_DIRECTIONS:_ Copy out each line of the data below in which "skill" appears.

** SUPPLIED MATERIAL follows **

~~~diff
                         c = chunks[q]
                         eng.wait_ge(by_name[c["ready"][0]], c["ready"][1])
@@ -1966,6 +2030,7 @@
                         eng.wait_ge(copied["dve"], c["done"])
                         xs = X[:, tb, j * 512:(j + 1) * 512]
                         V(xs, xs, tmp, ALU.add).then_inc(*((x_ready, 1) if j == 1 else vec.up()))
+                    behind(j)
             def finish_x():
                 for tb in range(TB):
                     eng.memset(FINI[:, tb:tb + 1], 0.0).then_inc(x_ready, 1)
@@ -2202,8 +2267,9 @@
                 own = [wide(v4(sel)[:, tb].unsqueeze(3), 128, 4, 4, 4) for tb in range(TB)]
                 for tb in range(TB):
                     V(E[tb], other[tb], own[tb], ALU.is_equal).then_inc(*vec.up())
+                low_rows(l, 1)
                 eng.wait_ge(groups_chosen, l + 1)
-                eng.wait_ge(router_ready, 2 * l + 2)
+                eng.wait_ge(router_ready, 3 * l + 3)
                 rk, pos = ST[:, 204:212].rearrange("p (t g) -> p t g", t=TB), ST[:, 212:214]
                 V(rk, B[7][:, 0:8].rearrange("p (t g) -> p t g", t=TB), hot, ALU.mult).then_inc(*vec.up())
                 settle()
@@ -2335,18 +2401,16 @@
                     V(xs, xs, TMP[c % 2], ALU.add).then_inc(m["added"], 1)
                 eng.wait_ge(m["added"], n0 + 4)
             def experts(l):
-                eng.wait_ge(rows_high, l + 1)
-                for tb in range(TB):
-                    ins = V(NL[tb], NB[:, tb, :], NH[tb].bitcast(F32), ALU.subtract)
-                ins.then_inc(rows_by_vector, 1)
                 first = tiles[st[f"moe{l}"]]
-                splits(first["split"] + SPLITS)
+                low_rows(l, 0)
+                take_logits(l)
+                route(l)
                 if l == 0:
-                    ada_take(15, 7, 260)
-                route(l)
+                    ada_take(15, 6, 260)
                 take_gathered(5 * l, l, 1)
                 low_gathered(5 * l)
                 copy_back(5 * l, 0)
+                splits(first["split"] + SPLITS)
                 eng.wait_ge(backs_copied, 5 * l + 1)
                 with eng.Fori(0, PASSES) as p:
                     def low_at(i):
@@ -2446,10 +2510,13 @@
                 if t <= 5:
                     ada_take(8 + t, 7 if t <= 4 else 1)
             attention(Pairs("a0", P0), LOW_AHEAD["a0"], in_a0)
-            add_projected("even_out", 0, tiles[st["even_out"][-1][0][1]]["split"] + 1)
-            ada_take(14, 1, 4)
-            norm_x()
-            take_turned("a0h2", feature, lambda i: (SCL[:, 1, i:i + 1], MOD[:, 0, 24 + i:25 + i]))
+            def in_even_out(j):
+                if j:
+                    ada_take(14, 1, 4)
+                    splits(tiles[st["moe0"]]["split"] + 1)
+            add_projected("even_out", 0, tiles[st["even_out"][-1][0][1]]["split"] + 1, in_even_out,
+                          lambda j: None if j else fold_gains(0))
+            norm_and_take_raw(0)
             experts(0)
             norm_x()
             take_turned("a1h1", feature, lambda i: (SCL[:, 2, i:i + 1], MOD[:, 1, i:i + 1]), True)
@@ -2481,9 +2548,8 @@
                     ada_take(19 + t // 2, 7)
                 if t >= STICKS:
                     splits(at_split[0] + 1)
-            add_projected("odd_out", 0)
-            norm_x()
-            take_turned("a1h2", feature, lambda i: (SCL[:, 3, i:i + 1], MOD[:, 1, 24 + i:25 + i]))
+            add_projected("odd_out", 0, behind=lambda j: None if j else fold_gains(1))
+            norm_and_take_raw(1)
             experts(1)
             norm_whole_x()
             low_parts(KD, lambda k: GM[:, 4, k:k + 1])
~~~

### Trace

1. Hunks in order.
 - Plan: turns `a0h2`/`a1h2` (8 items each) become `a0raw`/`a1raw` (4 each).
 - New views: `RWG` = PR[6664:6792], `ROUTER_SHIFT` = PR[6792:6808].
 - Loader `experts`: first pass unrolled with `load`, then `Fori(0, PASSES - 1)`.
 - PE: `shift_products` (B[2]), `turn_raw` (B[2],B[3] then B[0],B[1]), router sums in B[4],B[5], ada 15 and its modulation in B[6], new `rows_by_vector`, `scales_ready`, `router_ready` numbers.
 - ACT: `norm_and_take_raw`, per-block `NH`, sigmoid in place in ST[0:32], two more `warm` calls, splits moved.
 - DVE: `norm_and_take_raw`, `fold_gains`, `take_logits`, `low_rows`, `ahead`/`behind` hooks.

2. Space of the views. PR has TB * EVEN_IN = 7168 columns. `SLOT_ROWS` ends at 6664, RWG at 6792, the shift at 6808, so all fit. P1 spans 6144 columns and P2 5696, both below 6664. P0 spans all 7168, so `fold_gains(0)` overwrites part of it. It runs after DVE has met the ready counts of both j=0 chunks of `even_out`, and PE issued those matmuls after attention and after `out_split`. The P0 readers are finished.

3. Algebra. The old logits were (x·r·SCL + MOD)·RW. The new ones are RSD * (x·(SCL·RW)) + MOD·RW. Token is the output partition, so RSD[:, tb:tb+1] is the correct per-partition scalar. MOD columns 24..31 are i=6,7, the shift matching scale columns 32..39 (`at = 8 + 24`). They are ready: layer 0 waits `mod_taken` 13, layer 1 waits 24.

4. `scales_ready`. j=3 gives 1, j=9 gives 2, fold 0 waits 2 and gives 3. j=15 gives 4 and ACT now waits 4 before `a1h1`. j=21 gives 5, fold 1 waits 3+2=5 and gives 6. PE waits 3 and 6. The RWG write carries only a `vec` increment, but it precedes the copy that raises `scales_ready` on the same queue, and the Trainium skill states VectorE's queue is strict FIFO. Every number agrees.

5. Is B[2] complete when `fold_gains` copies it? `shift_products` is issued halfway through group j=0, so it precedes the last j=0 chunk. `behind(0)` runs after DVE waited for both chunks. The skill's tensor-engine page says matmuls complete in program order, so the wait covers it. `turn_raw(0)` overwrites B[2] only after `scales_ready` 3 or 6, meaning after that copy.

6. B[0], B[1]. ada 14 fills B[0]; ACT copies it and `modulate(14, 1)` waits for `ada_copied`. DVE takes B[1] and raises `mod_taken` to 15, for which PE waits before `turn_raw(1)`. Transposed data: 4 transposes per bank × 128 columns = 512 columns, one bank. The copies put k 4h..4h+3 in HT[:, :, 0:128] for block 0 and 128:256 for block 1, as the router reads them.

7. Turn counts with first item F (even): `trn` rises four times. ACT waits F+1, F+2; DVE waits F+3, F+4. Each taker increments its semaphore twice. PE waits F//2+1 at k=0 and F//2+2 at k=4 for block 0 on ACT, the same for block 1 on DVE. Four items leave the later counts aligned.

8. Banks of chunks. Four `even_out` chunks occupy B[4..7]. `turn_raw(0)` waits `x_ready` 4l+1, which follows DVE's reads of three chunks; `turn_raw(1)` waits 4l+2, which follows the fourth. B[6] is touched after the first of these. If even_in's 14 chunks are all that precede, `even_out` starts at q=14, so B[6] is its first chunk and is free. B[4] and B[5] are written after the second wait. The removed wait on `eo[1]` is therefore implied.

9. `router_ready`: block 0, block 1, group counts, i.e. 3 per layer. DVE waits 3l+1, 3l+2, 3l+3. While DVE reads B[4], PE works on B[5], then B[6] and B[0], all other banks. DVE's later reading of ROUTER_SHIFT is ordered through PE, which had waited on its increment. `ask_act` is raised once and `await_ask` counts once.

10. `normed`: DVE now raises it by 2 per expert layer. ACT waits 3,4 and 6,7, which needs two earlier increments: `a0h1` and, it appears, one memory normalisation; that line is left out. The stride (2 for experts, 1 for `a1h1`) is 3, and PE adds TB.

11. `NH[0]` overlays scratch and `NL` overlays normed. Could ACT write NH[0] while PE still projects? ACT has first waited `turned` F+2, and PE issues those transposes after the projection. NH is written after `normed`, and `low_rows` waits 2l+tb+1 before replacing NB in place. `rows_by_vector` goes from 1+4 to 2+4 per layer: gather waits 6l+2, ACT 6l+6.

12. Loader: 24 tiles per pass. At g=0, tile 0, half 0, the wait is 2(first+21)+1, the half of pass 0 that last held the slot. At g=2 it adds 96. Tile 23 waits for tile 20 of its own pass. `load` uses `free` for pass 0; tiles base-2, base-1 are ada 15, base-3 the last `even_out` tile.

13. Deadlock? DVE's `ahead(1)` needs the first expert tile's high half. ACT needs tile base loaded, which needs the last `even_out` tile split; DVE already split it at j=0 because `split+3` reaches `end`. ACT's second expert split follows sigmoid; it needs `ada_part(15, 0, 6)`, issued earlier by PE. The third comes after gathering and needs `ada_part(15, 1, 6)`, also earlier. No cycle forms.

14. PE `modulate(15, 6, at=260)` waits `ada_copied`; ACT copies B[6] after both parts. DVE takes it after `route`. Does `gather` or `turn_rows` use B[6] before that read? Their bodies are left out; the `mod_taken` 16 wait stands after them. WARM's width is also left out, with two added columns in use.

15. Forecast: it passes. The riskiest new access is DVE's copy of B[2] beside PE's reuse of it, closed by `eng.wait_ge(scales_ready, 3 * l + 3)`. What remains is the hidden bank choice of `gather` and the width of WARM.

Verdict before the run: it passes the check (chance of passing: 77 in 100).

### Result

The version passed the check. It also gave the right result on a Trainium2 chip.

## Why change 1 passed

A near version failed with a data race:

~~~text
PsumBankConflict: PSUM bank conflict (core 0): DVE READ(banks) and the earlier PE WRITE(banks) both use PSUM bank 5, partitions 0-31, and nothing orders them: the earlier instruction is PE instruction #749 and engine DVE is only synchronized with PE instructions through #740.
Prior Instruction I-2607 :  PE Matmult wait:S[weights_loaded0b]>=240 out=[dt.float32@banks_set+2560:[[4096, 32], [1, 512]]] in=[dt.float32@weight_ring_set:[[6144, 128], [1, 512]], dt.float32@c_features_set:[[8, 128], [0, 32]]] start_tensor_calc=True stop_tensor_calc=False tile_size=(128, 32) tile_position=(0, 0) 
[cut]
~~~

** End of SUPPLIED MATERIAL **

_EXPECTED OUTPUT:_
4. `scales_ready`. j=3 gives 1, j=9 gives 2, fold 0 waits 2 and gives 3. j=15 gives 4 and ACT now waits 4 before `a1h1`. j=21 gives 5, fold 1 waits 3+2=5 and gives 6. PE waits 3 and 6. The RWG write carries only a `vec` increment, but it precedes the copy that raises `scales_ready` on the same queue, and the Trainium skill states VectorE's queue is strict FIFO. Every number agrees.
5. Is B[2] complete when `fold_gains` copies it? `shift_products` is issued halfway through group j=0, so it precedes the last j=0 chunk. `behind(0)` runs after DVE waited for both chunks. The skill's tensor-engine page says matmuls complete in program order, so the wait covers it. `turn_raw(0)` overwrites B[2] only after `scales_ready` 3 or 6, meaning after that copy.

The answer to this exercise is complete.